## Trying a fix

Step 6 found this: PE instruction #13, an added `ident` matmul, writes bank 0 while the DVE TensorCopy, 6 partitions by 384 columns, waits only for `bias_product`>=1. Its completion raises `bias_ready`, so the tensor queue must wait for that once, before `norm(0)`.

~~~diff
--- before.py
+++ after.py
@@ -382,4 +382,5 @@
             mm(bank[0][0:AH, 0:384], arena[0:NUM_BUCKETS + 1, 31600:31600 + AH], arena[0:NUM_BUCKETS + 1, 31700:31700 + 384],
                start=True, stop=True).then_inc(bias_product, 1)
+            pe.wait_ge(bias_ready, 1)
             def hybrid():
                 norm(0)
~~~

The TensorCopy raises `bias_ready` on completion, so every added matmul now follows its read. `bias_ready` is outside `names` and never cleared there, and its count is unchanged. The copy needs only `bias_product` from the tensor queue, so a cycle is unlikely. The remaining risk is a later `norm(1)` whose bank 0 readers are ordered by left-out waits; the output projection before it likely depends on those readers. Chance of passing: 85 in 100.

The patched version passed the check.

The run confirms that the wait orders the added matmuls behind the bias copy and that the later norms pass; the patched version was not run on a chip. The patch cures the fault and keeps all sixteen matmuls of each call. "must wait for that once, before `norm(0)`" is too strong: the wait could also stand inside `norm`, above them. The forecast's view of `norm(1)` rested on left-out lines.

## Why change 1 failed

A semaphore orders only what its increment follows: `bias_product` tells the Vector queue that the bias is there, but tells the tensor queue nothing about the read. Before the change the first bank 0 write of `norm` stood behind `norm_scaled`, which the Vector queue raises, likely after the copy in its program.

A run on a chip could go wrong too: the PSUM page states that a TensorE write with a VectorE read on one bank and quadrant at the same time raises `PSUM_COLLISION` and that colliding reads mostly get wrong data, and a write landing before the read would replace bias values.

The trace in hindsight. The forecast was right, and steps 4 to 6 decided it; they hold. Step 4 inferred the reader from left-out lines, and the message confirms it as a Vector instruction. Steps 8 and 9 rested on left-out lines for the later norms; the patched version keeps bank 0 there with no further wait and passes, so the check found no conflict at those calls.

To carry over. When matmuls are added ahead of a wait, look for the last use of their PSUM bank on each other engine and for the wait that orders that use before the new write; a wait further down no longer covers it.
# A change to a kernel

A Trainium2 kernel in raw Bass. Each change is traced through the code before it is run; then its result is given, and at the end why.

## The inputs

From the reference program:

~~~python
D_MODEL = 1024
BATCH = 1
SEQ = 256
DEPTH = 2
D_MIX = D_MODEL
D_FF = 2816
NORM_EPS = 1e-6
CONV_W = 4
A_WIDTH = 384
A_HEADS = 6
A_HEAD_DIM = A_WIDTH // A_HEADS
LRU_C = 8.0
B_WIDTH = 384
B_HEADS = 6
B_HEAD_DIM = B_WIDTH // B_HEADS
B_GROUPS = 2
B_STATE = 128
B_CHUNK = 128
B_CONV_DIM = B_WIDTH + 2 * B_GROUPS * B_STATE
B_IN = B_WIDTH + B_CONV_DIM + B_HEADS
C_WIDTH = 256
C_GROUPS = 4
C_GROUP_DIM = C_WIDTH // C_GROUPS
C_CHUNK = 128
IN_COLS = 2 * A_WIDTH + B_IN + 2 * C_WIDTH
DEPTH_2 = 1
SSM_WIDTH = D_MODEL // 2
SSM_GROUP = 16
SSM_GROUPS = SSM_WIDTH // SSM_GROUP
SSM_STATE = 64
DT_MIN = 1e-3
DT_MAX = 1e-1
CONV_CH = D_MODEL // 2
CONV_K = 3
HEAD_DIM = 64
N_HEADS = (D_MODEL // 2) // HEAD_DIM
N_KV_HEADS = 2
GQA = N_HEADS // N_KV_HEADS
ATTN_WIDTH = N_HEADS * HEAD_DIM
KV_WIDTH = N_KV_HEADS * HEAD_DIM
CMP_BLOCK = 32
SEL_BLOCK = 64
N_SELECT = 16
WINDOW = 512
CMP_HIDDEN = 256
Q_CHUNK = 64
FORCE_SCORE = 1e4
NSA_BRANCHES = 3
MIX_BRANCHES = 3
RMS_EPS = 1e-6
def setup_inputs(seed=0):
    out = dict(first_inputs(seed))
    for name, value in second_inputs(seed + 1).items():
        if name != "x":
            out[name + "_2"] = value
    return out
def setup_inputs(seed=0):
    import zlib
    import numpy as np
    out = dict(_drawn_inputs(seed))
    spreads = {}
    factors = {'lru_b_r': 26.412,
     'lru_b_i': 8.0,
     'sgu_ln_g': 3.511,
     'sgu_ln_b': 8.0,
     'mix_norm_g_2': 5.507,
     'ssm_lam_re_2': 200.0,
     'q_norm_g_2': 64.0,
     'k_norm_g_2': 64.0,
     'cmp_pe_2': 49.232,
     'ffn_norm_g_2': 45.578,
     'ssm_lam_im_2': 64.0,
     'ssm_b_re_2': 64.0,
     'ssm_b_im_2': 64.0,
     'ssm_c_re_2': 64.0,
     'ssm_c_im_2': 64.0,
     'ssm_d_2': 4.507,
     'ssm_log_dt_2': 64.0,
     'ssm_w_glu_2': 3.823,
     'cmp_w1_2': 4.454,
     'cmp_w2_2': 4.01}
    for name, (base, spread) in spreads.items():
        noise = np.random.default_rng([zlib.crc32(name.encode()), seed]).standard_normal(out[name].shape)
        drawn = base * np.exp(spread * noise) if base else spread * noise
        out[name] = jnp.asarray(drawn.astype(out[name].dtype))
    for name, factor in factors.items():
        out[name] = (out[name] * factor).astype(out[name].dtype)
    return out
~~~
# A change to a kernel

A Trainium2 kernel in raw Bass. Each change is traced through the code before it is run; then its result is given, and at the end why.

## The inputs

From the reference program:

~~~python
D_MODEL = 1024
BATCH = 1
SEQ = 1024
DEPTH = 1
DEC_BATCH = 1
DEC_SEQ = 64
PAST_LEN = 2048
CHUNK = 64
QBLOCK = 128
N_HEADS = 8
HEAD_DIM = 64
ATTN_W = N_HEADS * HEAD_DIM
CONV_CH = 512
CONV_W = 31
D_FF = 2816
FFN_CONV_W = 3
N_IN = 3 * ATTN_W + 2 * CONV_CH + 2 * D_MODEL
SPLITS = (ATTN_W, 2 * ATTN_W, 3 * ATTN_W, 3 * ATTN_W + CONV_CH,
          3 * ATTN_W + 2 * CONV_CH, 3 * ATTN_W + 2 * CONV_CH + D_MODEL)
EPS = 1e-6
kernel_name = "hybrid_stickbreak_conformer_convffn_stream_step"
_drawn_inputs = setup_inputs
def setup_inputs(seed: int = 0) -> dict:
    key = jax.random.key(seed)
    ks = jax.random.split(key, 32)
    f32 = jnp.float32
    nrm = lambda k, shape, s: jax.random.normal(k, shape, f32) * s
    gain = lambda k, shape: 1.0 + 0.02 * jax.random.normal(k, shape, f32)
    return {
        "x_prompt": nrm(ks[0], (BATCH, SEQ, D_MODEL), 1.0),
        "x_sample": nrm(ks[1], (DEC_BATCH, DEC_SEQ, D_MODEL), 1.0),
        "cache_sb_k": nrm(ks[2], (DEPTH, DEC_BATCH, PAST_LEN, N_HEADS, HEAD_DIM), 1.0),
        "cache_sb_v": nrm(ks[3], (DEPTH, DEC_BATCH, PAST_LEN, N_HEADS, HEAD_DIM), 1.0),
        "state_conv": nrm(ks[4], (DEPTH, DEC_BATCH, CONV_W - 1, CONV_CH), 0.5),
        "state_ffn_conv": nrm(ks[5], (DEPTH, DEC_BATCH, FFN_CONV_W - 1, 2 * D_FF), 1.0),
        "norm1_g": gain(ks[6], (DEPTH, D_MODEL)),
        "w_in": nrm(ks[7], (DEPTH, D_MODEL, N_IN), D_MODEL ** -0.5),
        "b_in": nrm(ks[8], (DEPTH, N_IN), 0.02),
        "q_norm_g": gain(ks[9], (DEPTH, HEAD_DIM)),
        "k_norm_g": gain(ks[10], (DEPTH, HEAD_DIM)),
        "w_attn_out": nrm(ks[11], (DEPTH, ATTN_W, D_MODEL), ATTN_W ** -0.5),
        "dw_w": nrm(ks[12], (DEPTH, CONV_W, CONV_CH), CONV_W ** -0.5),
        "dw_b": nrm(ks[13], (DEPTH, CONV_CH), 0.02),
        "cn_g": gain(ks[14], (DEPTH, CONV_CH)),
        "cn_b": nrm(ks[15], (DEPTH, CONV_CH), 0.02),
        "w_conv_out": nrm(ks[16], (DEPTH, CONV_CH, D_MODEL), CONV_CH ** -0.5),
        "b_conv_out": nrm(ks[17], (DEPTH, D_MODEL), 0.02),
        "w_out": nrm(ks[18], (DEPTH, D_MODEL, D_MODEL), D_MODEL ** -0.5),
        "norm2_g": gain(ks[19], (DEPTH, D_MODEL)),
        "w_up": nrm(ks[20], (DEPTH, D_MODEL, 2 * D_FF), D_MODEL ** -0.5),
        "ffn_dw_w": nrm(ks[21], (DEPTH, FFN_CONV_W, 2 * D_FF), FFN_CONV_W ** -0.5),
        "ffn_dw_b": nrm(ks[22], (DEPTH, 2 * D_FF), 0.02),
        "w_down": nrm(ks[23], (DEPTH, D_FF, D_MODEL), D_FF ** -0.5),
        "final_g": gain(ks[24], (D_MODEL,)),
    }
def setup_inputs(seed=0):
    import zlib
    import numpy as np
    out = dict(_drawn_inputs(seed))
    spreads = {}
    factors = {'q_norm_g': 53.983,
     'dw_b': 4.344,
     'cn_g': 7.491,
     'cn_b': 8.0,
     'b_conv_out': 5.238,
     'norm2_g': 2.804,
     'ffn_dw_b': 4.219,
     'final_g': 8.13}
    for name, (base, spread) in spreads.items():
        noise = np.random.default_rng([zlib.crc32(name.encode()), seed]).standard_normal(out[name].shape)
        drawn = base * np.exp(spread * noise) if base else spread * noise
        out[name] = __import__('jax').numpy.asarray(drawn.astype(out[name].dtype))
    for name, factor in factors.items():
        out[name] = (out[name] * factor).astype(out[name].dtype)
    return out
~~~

TASK — Both the first line of the records above and the line containing "The patched version passed the check." are to be transcribed exactly, together with every line between them, and nothing else.

SOLUTION FOR THIS PROBLEM —
## Trying a fix

Step 6 found this: PE instruction #13, an added `ident` matmul, writes bank 0 while the DVE TensorCopy, 6 partitions by 384 columns, waits only for `bias_product`>=1. Its completion raises `bias_ready`, so the tensor queue must wait for that once, before `norm(0)`.

~~~diff
--- before.py
+++ after.py
@@ -382,4 +382,5 @@
             mm(bank[0][0:AH, 0:384], arena[0:NUM_BUCKETS + 1, 31600:31600 + AH], arena[0:NUM_BUCKETS + 1, 31700:31700 + 384],
                start=True, stop=True).then_inc(bias_product, 1)
+            pe.wait_ge(bias_ready, 1)
             def hybrid():
                 norm(0)
~~~

The TensorCopy raises `bias_ready` on completion, so every added matmul now follows its read. `bias_ready` is outside `names` and never cleared there, and its count is unchanged. The copy needs only `bias_product` from the tensor queue, so a cycle is unlikely. The remaining risk is a later `norm(1)` whose bank 0 readers are ordered by left-out waits; the output projection before it likely depends on those readers. Chance of passing: 85 in 100.

The patched version passed the check.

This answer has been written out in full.